WHAT IS BEING ASKED
Give the data again exactly, from its opening line through the line in which "MLA_SCALE = (MLA_NOPE + MLA_ROPE) ** -0.5" appears.

[Dataset items]
——

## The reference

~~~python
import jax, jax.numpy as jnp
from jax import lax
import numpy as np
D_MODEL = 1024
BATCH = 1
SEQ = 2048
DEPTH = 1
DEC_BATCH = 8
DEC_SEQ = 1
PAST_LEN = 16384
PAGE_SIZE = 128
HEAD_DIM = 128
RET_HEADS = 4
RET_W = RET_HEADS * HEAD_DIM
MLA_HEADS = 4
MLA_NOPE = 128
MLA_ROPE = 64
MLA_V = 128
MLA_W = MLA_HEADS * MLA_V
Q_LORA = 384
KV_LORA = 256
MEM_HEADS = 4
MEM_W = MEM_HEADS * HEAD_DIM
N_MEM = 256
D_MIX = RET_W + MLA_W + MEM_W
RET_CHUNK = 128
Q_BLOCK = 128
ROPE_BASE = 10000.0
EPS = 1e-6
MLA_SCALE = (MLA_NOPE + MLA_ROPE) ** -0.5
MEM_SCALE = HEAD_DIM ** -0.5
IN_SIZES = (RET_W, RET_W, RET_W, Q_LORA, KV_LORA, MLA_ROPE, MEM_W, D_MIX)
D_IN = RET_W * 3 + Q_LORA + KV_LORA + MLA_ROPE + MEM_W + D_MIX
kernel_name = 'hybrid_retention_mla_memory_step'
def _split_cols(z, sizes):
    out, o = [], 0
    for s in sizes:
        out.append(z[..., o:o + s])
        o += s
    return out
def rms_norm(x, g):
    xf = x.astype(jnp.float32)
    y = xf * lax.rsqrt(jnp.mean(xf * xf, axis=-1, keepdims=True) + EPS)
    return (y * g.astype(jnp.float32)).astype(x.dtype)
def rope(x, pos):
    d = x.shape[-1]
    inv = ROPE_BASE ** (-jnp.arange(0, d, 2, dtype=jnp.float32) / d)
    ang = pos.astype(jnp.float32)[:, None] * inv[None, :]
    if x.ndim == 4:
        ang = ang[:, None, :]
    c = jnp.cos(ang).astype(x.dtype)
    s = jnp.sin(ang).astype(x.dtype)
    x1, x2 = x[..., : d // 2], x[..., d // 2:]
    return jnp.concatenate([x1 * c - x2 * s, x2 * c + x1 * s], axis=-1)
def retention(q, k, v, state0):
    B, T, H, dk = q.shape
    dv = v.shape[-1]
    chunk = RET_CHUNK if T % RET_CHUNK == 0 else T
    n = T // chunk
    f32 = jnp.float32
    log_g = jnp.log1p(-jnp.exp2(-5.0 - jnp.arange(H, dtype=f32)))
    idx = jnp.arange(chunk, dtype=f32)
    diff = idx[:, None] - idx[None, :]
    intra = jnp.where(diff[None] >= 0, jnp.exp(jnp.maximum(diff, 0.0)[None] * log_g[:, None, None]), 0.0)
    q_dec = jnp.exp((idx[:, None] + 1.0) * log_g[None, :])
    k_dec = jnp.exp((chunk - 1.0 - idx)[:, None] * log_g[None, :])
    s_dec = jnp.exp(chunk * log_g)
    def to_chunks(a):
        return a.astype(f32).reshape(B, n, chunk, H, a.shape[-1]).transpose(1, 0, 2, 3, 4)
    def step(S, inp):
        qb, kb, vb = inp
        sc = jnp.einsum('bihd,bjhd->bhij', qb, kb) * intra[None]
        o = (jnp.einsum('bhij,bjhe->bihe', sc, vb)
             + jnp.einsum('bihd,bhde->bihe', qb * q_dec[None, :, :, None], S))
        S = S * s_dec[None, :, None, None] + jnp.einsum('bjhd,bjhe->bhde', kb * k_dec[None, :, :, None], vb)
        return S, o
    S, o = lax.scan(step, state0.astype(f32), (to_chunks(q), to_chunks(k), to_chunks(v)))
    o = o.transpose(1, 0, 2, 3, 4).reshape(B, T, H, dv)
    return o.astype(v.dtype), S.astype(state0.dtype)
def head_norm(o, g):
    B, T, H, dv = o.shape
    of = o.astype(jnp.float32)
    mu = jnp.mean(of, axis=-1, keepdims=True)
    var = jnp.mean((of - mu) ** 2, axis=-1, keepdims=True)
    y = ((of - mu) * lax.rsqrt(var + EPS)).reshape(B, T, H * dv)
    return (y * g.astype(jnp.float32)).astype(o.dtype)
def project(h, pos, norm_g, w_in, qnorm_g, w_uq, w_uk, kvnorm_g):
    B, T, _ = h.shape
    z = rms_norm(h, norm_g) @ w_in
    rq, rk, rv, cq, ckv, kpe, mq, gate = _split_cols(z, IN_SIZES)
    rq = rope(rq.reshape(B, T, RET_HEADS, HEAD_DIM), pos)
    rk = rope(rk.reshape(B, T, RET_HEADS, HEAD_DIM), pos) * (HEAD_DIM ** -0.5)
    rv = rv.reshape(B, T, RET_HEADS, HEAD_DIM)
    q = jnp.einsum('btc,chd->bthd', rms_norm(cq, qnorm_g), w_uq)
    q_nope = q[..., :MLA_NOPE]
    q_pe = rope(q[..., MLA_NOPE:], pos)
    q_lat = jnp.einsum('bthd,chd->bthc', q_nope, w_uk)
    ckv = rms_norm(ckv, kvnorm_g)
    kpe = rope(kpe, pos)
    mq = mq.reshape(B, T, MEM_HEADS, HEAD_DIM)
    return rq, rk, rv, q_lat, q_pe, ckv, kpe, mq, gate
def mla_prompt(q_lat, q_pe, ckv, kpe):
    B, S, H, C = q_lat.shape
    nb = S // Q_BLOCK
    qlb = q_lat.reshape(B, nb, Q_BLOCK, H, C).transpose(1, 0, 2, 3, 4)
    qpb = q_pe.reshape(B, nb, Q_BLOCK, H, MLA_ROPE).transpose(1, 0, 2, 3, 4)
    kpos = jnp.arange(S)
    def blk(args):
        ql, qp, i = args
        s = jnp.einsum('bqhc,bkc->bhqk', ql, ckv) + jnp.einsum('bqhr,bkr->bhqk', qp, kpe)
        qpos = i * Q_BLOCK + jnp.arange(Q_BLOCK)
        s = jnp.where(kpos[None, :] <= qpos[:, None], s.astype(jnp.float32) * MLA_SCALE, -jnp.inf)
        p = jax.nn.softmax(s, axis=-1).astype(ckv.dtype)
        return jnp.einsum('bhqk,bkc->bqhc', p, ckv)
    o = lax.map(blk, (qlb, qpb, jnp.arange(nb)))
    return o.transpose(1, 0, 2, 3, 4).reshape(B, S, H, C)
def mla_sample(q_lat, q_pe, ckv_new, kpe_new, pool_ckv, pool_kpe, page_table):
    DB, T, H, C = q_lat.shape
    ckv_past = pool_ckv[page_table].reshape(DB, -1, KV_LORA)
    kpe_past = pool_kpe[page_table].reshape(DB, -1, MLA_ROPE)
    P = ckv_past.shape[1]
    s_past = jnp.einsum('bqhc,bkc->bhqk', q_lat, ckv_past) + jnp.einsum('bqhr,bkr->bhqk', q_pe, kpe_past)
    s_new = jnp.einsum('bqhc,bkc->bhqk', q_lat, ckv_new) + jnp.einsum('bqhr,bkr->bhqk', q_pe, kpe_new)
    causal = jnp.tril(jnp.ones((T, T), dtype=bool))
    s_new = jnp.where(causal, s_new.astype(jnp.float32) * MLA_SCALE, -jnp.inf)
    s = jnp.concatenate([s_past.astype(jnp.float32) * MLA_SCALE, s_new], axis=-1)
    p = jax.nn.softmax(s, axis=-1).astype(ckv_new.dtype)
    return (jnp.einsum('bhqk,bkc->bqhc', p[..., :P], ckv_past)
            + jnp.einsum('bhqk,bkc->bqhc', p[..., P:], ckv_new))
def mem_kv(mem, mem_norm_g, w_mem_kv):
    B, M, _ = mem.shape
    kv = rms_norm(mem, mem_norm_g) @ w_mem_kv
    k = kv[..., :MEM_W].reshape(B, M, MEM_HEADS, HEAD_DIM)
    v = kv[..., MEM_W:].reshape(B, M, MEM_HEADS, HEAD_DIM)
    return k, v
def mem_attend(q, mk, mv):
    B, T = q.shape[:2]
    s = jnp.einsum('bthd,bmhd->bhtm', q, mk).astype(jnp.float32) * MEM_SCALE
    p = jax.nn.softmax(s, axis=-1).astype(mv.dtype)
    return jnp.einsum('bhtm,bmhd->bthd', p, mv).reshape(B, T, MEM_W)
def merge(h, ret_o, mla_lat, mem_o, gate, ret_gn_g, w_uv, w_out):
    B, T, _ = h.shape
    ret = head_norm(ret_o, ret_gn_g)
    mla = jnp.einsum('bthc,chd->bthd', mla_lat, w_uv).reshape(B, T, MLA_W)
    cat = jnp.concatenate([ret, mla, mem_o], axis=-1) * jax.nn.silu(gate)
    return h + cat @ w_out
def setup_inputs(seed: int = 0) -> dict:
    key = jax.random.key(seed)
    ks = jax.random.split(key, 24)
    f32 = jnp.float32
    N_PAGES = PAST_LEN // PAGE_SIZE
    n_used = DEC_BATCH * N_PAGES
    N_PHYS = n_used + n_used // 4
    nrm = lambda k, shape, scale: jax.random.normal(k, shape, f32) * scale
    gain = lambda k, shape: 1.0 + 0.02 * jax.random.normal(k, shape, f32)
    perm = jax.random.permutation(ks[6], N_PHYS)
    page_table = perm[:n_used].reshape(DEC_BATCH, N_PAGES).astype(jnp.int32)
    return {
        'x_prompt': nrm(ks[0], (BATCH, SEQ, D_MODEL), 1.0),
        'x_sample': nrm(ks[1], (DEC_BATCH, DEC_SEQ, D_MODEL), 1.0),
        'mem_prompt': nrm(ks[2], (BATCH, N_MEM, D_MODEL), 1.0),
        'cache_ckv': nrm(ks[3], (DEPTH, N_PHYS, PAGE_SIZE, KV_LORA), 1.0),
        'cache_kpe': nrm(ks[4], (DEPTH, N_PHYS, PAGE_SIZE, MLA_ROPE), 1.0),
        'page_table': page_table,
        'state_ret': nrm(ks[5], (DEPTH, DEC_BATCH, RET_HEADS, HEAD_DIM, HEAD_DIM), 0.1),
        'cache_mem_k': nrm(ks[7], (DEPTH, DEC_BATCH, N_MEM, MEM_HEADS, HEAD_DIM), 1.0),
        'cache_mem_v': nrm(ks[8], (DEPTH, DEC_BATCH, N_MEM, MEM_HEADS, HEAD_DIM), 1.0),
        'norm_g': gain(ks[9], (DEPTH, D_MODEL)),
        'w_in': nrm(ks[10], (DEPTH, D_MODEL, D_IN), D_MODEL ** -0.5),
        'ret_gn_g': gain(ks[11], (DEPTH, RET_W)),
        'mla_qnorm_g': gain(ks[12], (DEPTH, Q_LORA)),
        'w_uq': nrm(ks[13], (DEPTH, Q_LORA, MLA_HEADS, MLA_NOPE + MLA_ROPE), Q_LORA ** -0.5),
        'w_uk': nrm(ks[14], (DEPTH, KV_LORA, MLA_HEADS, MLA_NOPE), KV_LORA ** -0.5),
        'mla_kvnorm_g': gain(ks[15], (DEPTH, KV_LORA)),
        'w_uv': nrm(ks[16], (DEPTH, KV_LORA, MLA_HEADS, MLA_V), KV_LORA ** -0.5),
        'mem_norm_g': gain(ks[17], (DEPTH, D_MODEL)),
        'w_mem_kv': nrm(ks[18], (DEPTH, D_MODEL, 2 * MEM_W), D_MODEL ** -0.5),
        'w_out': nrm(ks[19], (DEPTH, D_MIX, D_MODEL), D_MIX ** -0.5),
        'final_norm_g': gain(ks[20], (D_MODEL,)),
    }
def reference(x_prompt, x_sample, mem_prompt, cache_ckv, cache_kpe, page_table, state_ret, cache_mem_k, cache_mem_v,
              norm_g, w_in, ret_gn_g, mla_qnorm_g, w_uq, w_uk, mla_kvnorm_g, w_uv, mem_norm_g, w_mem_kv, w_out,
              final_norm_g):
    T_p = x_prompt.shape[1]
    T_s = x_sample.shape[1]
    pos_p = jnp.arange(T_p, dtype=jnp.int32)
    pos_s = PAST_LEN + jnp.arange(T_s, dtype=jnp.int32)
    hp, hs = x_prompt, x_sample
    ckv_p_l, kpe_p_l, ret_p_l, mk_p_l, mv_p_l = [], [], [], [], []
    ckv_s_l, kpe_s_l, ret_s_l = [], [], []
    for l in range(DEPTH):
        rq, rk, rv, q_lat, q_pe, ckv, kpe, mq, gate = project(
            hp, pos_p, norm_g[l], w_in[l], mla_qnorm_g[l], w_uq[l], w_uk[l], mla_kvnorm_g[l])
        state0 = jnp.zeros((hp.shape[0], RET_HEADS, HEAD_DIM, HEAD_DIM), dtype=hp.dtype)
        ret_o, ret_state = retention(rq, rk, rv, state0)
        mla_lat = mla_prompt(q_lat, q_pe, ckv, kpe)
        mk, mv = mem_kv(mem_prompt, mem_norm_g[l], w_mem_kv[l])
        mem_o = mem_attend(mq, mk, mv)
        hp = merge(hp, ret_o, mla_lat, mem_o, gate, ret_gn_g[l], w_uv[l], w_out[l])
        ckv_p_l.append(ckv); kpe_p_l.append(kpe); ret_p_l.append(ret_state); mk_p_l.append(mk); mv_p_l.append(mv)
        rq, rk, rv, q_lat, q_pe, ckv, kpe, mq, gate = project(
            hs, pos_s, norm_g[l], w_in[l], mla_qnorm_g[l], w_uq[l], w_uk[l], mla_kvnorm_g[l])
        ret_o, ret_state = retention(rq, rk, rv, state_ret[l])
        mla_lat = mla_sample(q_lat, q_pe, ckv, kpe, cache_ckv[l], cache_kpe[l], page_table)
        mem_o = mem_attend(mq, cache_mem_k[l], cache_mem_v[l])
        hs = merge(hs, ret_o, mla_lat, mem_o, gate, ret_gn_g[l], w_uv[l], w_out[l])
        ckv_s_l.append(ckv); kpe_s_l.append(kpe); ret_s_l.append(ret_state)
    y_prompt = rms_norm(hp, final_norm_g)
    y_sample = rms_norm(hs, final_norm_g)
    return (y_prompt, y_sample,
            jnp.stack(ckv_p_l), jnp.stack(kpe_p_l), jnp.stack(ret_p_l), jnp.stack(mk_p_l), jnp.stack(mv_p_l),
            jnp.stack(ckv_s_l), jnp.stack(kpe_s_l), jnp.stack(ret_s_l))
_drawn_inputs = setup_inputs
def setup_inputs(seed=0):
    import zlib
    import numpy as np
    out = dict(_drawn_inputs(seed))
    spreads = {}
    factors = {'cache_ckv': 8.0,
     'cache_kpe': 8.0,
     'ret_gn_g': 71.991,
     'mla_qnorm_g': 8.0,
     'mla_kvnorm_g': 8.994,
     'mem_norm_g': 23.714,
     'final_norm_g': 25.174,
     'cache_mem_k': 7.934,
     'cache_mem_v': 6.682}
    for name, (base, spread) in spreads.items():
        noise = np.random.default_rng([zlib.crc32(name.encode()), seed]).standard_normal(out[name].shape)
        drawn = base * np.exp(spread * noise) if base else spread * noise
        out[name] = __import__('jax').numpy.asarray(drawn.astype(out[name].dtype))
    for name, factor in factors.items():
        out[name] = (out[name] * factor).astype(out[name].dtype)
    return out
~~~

——

RESPONSE TO THE TASK
## The reference

~~~python
import jax, jax.numpy as jnp
from jax import lax
import numpy as np
D_MODEL = 1024
BATCH = 1
SEQ = 2048
DEPTH = 1
DEC_BATCH = 8
DEC_SEQ = 1
PAST_LEN = 16384
PAGE_SIZE = 128
HEAD_DIM = 128
RET_HEADS = 4
RET_W = RET_HEADS * HEAD_DIM
MLA_HEADS = 4
MLA_NOPE = 128
MLA_ROPE = 64
MLA_V = 128
MLA_W = MLA_HEADS * MLA_V
Q_LORA = 384
KV_LORA = 256
MEM_HEADS = 4
MEM_W = MEM_HEADS * HEAD_DIM
N_MEM = 256
D_MIX = RET_W + MLA_W + MEM_W
RET_CHUNK = 128
Q_BLOCK = 128
ROPE_BASE = 10000.0
EPS = 1e-6
MLA_SCALE = (MLA_NOPE + MLA_ROPE) ** -0.5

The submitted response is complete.